WHAT YOU ARE ASKED TO DO
Your job is to return every line of the listing holding the string "weights".

============

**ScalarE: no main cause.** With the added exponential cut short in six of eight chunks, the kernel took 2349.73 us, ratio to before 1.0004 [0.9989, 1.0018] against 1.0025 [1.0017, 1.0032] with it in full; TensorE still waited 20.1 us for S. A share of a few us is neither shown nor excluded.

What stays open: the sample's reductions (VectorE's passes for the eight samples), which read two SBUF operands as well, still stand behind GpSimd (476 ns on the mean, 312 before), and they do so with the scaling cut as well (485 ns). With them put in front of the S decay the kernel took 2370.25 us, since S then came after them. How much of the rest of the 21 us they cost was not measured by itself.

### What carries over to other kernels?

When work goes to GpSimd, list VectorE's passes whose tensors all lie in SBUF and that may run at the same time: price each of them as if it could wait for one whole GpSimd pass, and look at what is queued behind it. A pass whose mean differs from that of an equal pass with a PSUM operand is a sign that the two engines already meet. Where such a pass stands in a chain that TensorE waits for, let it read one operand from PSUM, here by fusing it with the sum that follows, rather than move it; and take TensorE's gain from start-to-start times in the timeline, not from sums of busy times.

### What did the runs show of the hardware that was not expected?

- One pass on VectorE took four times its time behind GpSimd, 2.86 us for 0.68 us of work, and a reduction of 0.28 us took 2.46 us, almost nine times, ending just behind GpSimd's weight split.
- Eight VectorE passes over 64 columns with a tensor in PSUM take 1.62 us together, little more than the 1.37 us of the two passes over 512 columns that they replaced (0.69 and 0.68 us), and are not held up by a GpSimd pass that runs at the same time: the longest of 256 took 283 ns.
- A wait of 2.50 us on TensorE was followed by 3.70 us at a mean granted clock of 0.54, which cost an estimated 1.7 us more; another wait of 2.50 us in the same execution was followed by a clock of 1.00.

============

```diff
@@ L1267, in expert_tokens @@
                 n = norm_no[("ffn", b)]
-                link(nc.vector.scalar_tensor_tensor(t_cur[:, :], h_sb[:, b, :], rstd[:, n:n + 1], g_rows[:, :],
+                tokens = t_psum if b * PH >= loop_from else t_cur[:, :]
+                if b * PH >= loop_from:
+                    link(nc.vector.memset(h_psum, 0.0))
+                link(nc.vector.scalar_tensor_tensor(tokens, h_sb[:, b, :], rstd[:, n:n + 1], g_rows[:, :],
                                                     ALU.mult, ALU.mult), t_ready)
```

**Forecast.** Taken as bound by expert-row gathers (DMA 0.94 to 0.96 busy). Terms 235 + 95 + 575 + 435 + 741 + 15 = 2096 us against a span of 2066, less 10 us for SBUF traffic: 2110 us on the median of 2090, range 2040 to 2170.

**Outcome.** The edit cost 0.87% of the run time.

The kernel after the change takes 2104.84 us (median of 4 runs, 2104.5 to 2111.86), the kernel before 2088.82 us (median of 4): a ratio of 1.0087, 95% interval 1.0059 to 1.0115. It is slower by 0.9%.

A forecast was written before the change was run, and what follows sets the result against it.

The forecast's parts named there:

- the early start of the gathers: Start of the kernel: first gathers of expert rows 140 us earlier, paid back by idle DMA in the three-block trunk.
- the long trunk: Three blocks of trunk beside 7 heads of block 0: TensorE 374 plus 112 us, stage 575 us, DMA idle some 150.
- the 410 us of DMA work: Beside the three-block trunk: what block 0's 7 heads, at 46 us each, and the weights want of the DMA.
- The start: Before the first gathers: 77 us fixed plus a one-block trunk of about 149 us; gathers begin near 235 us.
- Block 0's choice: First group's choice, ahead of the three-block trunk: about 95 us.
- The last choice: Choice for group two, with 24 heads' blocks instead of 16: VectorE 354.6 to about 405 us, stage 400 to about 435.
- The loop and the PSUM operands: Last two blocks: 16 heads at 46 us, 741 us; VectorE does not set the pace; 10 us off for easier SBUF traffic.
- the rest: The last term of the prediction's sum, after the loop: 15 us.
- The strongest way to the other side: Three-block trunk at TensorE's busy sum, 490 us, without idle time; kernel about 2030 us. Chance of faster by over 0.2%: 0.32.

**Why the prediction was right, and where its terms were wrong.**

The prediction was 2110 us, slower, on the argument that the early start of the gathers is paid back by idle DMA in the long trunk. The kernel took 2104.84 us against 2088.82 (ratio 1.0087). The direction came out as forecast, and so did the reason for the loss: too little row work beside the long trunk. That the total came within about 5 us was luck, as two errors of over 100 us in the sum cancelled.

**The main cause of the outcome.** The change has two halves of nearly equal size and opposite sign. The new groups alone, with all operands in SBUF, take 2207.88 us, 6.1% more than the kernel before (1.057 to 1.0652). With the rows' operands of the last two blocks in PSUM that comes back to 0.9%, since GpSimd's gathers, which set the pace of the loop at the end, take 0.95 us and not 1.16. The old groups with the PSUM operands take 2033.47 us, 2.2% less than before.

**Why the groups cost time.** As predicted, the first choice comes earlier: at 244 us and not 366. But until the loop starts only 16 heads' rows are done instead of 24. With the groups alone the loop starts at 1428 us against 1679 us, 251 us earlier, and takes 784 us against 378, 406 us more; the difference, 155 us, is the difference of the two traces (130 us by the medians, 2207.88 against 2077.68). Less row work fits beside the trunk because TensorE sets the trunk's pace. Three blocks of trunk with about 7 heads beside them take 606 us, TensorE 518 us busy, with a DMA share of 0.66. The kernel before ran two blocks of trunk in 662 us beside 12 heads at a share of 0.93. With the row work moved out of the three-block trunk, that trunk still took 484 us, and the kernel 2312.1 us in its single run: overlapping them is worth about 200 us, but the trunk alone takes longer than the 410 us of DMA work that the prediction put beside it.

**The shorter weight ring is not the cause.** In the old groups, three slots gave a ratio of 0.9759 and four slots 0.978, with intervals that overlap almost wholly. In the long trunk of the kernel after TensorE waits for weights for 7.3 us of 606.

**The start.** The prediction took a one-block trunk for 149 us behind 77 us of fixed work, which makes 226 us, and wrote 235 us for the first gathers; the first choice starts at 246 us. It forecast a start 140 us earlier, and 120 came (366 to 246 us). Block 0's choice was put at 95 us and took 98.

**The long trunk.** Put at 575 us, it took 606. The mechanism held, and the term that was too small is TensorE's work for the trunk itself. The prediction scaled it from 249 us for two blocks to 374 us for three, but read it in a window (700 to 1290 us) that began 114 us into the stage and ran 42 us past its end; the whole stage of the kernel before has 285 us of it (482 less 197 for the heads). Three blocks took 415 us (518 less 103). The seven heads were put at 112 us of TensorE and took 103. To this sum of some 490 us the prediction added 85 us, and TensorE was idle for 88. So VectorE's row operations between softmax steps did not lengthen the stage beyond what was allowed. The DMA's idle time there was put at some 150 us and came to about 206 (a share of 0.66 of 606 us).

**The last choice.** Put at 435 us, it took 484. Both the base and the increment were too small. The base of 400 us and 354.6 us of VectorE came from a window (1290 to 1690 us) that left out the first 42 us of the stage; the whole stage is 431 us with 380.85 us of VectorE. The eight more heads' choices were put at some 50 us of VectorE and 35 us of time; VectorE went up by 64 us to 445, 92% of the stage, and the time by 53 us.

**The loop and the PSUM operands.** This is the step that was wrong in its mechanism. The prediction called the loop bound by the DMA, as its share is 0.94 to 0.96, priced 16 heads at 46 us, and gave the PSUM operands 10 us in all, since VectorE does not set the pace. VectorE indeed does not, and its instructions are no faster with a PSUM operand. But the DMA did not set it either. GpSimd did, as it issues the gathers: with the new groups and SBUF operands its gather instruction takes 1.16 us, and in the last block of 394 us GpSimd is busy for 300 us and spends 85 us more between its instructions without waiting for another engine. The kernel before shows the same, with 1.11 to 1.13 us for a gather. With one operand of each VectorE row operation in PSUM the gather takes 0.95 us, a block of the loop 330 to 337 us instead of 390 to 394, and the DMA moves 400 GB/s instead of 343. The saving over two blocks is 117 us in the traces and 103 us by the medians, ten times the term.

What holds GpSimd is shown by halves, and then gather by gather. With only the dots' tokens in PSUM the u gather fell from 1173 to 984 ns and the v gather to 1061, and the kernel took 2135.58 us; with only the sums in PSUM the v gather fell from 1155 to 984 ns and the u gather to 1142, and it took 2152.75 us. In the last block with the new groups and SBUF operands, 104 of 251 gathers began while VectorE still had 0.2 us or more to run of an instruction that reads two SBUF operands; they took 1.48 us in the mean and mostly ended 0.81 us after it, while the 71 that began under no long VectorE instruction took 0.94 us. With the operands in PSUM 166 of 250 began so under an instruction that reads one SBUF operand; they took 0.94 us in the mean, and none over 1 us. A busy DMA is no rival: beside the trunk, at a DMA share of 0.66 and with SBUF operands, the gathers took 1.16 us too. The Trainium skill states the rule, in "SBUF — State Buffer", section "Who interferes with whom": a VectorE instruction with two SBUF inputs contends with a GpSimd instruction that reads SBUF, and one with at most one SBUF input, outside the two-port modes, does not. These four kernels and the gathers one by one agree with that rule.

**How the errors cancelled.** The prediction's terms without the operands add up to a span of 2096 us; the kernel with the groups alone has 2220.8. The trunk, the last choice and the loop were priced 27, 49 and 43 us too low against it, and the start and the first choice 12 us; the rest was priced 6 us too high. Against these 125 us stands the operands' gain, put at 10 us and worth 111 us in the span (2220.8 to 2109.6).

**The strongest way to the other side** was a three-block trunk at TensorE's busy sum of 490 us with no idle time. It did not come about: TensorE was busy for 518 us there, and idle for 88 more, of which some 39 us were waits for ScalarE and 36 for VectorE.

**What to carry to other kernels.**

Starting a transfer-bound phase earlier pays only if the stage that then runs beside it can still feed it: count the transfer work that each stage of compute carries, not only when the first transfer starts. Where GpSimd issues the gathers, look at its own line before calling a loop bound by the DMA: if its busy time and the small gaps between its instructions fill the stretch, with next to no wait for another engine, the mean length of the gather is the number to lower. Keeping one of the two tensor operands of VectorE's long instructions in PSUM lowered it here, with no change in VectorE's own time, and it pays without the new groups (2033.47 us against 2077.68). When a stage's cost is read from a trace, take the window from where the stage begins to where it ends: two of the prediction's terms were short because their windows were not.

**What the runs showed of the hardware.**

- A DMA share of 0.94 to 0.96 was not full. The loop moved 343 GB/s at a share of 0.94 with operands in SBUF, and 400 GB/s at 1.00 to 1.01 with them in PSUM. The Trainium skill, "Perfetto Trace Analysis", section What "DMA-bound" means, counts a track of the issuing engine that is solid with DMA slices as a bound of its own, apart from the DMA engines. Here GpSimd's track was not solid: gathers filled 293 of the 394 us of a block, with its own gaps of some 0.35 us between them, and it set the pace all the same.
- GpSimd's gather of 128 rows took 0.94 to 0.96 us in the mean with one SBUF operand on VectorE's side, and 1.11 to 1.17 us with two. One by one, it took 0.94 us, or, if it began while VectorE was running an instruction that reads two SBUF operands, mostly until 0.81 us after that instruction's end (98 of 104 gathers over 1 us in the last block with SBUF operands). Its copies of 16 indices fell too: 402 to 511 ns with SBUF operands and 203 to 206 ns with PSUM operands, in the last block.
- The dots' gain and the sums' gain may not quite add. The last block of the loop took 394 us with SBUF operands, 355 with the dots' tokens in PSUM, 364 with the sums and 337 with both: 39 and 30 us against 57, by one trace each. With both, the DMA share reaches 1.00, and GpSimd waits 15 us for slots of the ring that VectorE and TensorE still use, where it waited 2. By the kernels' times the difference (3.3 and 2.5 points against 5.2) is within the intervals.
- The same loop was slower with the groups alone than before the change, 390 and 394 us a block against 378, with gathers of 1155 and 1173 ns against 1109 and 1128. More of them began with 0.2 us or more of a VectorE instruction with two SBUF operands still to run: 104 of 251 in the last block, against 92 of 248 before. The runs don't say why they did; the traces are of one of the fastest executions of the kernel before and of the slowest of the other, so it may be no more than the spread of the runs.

============

RESULT BELOW
- the 410 us of DMA work: Beside the three-block trunk: what block 0's 7 heads, at 46 us each, and the weights want of the DMA.
**The shorter weight ring is not the cause.** In the old groups, three slots gave a ratio of 0.9759 and four slots 0.978, with intervals that overlap almost wholly. In the long trunk of the kernel after TensorE waits for weights for 7.3 us of 606.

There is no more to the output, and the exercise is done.